***** Data shown
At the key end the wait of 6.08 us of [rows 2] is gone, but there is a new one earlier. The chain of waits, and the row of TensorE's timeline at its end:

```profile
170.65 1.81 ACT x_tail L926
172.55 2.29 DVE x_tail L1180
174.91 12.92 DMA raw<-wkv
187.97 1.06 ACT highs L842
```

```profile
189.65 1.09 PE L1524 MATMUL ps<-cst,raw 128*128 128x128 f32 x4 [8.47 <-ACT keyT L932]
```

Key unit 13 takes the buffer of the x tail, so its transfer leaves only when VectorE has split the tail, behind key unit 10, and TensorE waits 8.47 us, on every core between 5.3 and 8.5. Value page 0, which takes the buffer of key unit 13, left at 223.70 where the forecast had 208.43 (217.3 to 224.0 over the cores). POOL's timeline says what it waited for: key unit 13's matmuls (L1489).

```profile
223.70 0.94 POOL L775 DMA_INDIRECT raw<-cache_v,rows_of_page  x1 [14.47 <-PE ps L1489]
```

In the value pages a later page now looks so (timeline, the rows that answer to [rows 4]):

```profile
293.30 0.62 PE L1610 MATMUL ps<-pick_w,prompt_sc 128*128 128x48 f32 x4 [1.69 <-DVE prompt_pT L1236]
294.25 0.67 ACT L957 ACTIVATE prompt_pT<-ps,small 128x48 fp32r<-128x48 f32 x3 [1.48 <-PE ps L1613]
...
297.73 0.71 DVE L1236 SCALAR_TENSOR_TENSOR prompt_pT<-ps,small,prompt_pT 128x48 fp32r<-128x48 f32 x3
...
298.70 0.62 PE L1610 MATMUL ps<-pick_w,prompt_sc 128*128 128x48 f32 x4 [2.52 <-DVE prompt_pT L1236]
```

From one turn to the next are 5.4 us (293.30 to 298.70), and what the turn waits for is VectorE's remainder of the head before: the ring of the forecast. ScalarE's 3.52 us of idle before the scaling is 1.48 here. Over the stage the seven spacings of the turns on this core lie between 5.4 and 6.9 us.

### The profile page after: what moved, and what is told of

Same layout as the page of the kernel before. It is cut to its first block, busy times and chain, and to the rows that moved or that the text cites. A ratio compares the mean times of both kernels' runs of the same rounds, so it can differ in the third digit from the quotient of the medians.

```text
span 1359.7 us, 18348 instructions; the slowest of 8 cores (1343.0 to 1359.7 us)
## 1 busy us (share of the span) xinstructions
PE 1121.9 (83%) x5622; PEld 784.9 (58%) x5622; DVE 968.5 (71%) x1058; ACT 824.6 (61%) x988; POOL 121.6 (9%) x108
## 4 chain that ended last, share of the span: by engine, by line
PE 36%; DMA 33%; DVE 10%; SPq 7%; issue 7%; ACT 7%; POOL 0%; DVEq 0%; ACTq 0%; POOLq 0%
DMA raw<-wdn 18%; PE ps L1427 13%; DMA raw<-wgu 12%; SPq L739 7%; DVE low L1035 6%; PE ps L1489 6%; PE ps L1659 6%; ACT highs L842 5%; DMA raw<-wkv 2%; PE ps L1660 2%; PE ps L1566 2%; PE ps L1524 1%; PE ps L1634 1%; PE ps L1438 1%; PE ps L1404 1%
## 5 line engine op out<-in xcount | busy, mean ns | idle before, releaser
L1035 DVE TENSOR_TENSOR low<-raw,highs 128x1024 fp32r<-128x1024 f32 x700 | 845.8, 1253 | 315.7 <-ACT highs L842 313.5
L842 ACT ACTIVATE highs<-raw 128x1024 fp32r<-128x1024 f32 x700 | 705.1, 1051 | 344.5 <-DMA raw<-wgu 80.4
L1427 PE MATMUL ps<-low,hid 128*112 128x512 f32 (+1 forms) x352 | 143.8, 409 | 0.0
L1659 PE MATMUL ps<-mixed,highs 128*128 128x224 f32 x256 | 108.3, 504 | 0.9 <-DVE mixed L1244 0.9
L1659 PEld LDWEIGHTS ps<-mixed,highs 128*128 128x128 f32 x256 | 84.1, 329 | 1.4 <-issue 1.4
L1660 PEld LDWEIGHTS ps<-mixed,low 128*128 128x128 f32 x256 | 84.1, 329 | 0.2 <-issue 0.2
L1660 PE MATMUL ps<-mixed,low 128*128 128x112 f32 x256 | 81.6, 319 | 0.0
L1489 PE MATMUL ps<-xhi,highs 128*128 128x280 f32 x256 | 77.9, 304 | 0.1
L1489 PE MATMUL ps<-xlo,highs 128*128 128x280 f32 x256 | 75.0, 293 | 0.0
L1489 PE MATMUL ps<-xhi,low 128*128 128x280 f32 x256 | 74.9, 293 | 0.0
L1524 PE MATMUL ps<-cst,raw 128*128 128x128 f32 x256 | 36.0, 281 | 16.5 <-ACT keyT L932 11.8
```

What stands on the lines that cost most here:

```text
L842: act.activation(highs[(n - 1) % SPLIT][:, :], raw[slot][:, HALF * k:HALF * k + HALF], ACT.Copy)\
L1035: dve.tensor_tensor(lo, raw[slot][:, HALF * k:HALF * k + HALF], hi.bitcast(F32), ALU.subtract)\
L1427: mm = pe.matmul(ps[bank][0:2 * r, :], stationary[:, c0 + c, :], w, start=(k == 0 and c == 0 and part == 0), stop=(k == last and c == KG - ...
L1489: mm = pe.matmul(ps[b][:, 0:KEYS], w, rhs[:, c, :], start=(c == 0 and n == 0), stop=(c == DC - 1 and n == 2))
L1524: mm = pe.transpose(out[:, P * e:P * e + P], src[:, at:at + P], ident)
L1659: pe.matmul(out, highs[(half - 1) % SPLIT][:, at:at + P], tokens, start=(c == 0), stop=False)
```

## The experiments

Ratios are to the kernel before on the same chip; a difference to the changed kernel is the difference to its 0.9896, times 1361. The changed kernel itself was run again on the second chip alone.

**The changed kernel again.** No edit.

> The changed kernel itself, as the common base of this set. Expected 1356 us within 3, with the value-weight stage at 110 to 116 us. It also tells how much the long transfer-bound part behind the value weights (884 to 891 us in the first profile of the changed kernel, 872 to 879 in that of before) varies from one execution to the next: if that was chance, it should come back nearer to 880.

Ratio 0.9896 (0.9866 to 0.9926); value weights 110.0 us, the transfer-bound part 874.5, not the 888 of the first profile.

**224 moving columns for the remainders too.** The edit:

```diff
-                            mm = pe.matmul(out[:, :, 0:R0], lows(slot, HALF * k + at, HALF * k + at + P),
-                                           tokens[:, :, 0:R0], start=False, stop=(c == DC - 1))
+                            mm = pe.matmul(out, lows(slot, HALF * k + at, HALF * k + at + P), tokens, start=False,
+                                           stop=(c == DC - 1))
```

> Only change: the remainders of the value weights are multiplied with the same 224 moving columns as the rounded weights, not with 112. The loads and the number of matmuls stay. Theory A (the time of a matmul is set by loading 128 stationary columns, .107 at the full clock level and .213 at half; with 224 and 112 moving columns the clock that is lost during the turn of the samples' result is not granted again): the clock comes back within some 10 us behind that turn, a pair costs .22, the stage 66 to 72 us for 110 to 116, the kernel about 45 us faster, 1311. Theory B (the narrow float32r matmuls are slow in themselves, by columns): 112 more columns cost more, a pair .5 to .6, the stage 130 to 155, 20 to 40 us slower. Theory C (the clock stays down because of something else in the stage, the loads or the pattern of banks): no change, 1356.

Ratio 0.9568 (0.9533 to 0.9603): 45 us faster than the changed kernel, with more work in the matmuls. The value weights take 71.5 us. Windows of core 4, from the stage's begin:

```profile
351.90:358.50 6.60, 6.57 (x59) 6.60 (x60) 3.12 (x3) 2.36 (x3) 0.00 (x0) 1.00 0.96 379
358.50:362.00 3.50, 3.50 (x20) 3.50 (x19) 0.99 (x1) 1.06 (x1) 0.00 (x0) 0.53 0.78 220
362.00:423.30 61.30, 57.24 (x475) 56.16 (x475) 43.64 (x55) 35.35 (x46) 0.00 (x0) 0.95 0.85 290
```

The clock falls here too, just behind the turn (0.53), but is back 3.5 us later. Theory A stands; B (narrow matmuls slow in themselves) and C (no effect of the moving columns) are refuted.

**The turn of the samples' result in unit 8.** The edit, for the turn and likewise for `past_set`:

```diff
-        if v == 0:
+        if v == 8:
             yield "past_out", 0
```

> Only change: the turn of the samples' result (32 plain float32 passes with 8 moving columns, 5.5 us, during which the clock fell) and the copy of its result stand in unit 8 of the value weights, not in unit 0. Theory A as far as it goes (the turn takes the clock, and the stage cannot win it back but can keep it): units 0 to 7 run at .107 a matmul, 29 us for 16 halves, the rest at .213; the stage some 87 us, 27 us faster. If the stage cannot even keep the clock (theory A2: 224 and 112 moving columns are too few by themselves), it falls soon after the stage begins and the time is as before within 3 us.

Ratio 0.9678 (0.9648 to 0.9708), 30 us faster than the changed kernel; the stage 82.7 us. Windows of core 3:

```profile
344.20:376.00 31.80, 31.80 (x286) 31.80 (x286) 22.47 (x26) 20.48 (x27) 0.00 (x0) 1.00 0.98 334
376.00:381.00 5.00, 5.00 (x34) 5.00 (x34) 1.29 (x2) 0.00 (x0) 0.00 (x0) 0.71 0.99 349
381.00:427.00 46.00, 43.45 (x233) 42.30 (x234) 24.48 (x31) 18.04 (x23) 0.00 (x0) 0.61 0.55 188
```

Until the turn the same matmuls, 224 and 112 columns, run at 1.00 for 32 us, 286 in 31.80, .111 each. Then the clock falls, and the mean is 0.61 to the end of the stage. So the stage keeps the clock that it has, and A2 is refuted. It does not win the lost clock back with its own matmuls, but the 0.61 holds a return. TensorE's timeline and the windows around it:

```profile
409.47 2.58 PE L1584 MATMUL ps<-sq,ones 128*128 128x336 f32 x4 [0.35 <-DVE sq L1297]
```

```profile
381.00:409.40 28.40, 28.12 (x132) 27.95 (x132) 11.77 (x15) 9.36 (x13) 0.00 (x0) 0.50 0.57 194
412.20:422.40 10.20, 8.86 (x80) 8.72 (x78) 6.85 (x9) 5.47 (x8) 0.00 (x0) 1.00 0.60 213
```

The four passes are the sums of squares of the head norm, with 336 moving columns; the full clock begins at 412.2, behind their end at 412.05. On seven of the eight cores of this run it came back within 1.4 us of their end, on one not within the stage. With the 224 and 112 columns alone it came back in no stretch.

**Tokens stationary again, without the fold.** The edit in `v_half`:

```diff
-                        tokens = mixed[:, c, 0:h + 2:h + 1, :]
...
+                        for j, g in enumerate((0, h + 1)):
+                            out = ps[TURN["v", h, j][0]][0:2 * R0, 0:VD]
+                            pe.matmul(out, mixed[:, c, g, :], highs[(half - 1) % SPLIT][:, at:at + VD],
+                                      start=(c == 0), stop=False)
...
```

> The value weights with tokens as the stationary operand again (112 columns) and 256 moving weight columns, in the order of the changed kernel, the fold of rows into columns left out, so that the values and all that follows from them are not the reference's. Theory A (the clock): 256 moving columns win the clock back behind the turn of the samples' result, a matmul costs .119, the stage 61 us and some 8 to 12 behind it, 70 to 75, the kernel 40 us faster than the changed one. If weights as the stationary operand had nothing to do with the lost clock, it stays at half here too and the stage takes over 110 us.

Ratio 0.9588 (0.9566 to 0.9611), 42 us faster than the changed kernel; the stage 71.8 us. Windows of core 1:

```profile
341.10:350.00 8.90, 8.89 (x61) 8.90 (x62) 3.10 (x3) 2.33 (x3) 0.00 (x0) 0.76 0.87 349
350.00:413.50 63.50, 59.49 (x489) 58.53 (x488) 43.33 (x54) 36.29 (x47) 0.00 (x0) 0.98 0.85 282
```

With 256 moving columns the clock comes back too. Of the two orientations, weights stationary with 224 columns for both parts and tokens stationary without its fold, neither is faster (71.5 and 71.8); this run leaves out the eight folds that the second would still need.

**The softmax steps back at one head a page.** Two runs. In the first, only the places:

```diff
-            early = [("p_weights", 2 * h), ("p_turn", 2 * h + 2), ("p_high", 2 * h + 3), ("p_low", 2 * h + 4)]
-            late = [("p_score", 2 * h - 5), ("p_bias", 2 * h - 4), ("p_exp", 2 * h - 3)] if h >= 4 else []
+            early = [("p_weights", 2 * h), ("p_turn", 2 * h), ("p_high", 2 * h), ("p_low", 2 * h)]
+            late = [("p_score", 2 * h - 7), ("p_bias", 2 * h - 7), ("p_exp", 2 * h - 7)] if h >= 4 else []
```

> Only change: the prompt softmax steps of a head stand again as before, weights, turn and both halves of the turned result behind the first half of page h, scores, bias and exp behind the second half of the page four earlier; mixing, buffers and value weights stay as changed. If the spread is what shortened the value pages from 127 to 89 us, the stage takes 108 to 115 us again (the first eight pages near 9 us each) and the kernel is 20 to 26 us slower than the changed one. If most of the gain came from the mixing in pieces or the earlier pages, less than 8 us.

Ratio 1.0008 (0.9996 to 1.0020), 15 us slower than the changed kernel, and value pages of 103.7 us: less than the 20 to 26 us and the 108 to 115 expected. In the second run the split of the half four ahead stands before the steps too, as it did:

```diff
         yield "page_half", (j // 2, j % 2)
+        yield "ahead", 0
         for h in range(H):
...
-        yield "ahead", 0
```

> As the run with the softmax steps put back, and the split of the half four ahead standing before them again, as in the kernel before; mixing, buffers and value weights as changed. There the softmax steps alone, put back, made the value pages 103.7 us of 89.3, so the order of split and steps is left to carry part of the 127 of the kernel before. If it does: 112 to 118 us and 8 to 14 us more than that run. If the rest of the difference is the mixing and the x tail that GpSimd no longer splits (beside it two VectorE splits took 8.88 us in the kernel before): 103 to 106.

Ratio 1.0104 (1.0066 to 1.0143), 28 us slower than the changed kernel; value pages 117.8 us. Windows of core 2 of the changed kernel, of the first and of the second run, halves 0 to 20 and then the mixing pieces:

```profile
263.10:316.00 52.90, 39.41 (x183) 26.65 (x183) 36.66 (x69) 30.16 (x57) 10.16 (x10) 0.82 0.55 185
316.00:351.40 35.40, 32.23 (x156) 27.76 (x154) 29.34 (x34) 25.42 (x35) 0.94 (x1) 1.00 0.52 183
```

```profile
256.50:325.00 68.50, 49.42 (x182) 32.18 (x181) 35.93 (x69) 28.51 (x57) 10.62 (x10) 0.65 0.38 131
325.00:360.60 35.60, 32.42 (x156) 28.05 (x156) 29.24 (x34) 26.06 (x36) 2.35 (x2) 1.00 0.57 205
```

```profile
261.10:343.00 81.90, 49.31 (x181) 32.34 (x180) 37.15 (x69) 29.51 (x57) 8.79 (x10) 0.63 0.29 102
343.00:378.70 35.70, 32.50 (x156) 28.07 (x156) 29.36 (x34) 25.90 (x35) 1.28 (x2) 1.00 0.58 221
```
**********
• What you have to do:
For every line above that includes the word "edit", return the line.

• Answer section:
**The changed kernel again.** No edit.
**224 moving columns for the remainders too.** The edit:
**The turn of the samples' result in unit 8.** The edit, for the turn and likewise for `past_set`:
**Tokens stationary again, without the fold.** The edit in `v_half`:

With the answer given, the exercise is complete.